## Work order
Every entry here should be copied exactly.

## Given data
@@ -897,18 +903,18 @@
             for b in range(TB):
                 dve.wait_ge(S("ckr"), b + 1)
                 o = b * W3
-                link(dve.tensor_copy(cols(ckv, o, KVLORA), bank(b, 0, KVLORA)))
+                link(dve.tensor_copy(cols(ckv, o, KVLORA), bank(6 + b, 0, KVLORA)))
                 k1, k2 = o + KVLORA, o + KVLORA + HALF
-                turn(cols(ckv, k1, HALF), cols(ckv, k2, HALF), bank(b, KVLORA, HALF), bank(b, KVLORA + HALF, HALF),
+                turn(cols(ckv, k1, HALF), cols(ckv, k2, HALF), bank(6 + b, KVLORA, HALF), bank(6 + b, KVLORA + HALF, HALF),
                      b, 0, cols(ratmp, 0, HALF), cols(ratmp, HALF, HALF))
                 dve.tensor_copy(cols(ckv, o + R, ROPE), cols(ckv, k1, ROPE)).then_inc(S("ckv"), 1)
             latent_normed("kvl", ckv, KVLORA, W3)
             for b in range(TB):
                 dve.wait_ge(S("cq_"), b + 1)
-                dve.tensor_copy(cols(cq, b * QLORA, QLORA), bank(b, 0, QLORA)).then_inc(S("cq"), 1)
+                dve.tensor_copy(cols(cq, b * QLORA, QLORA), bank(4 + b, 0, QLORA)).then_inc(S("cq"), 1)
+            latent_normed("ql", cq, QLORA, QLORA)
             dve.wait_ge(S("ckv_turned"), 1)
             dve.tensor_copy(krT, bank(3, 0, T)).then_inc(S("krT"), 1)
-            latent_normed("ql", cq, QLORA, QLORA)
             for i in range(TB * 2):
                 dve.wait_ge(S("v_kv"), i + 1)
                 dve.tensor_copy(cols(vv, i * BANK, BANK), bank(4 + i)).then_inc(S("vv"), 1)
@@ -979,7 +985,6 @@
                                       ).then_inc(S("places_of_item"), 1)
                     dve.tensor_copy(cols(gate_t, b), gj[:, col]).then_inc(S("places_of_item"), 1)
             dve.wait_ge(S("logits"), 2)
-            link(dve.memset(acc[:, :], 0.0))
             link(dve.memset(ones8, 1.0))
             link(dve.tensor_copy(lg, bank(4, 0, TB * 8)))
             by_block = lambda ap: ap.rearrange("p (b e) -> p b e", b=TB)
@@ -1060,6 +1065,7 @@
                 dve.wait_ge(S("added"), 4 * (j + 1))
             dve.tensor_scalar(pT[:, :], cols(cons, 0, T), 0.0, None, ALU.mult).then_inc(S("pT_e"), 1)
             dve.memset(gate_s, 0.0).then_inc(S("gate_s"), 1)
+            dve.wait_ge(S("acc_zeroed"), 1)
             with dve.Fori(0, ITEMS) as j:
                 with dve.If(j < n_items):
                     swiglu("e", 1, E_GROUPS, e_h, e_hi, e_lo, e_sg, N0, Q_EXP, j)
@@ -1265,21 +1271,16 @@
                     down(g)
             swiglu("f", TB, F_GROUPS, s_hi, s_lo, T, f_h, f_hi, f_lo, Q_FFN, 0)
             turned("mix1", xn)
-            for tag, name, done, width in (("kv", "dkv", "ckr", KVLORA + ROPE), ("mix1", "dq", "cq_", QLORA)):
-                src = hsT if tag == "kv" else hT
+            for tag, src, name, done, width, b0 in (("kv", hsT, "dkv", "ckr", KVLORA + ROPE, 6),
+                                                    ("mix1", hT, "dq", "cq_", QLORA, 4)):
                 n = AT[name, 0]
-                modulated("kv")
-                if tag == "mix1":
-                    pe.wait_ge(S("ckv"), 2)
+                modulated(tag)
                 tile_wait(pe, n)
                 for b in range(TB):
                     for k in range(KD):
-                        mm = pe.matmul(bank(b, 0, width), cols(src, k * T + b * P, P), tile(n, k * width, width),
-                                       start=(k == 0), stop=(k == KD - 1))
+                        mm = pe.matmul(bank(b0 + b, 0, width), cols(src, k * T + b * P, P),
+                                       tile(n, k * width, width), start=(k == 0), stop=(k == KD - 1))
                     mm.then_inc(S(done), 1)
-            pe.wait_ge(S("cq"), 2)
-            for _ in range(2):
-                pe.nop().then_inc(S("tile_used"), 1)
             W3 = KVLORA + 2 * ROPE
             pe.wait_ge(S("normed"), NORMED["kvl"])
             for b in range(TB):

## Expected answer
@@ -897,18 +903,18 @@
             for b in range(TB):
                 dve.wait_ge(S("ckr"), b + 1)
                 o = b * W3
-                link(dve.tensor_copy(cols(ckv, o, KVLORA), bank(b, 0, KVLORA)))
+                link(dve.tensor_copy(cols(ckv, o, KVLORA), bank(6 + b, 0, KVLORA)))
                 k1, k2 = o + KVLORA, o + KVLORA + HALF
-                turn(cols(ckv, k1, HALF), cols(ckv, k2, HALF), bank(b, KVLORA, HALF), bank(b, KVLORA + HALF, HALF),
+                turn(cols(ckv, k1, HALF), cols(ckv, k2, HALF), bank(6 + b, KVLORA, HALF), bank(6 + b, KVLORA + HALF, HALF),
                      b, 0, cols(ratmp, 0, HALF), cols(ratmp, HALF, HALF))
                 dve.tensor_copy(cols(ckv, o + R, ROPE), cols(ckv, k1, ROPE)).then_inc(S("ckv"), 1)
             latent_normed("kvl", ckv, KVLORA, W3)
             for b in range(TB):
                 dve.wait_ge(S("cq_"), b + 1)
-                dve.tensor_copy(cols(cq, b * QLORA, QLORA), bank(b, 0, QLORA)).then_inc(S("cq"), 1)
+                dve.tensor_copy(cols(cq, b * QLORA, QLORA), bank(4 + b, 0, QLORA)).then_inc(S("cq"), 1)
+            latent_normed("ql", cq, QLORA, QLORA)
             dve.wait_ge(S("ckv_turned"), 1)
             dve.tensor_copy(krT, bank(3, 0, T)).then_inc(S("krT"), 1)
-            latent_normed("ql", cq, QLORA, QLORA)
             for i in range(TB * 2):
                 dve.wait_ge(S("v_kv"), i + 1)
                 dve.tensor_copy(cols(vv, i * BANK, BANK), bank(4 + i)).then_inc(S("vv"), 1)
@@ -979,7 +985,6 @@
                                       ).then_inc(S("places_of_item"), 1)
                     dve.tensor_copy(cols(gate_t, b), gj[:, col]).then_inc(S("places_of_item"), 1)
             dve.wait_ge(S("logits"), 2)
-            link(dve.memset(acc[:, :], 0.0))
             link(dve.memset(ones8, 1.0))
             link(dve.tensor_copy(lg, bank(4, 0, TB * 8)))
             by_block = lambda ap: ap.rearrange("p (b e) -> p b e", b=TB)
@@ -1060,6 +1065,7 @@
                 dve.wait_ge(S("added"), 4 * (j + 1))
             dve.tensor_scalar(pT[:, :], cols(cons, 0, T), 0.0, None, ALU.mult).then_inc(S("pT_e"), 1)
             dve.memset(gate_s, 0.0).then_inc(S("gate_s"), 1)
+            dve.wait_ge(S("acc_zeroed"), 1)
             with dve.Fori(0, ITEMS) as j:
                 with dve.If(j < n_items):
                     swiglu("e", 1, E_GROUPS, e_h, e_hi, e_lo, e_sg, N0, Q_EXP, j)
@@ -1265,21 +1271,16 @@
                     down(g)
             swiglu("f", TB, F_GROUPS, s_hi, s_lo, T, f_h, f_hi, f_lo, Q_FFN, 0)
             turned("mix1", xn)
-            for tag, name, done, width in (("kv", "dkv", "ckr", KVLORA + ROPE), ("mix1", "dq", "cq_", QLORA)):
-                src = hsT if tag == "kv" else hT
+            for tag, src, name, done, width, b0 in (("kv", hsT, "dkv", "ckr", KVLORA + ROPE, 6),
+                                                    ("mix1", hT, "dq", "cq_", QLORA, 4)):
                 n = AT[name, 0]
-                modulated("kv")
-                if tag == "mix1":
-                    pe.wait_ge(S("ckv"), 2)
+                modulated(tag)
                 tile_wait(pe, n)
                 for b in range(TB):
                     for k in range(KD):
-                        mm = pe.matmul(bank(b, 0, width), cols(src, k * T + b * P, P), tile(n, k * width, width),
-                                       start=(k == 0), stop=(k == KD - 1))
+                        mm = pe.matmul(bank(b0 + b, 0, width), cols(src, k * T + b * P, P),
+                                       tile(n, k * width, width), start=(k == 0), stop=(k == KD - 1))
                     mm.then_inc(S(done), 1)
-            pe.wait_ge(S("cq"), 2)
-            for _ in range(2):
-                pe.nop().then_inc(S("tile_used"), 1)
             W3 = KVLORA + 2 * ROPE
             pe.wait_ge(S("normed"), NORMED["kvl"])
             for b in range(TB):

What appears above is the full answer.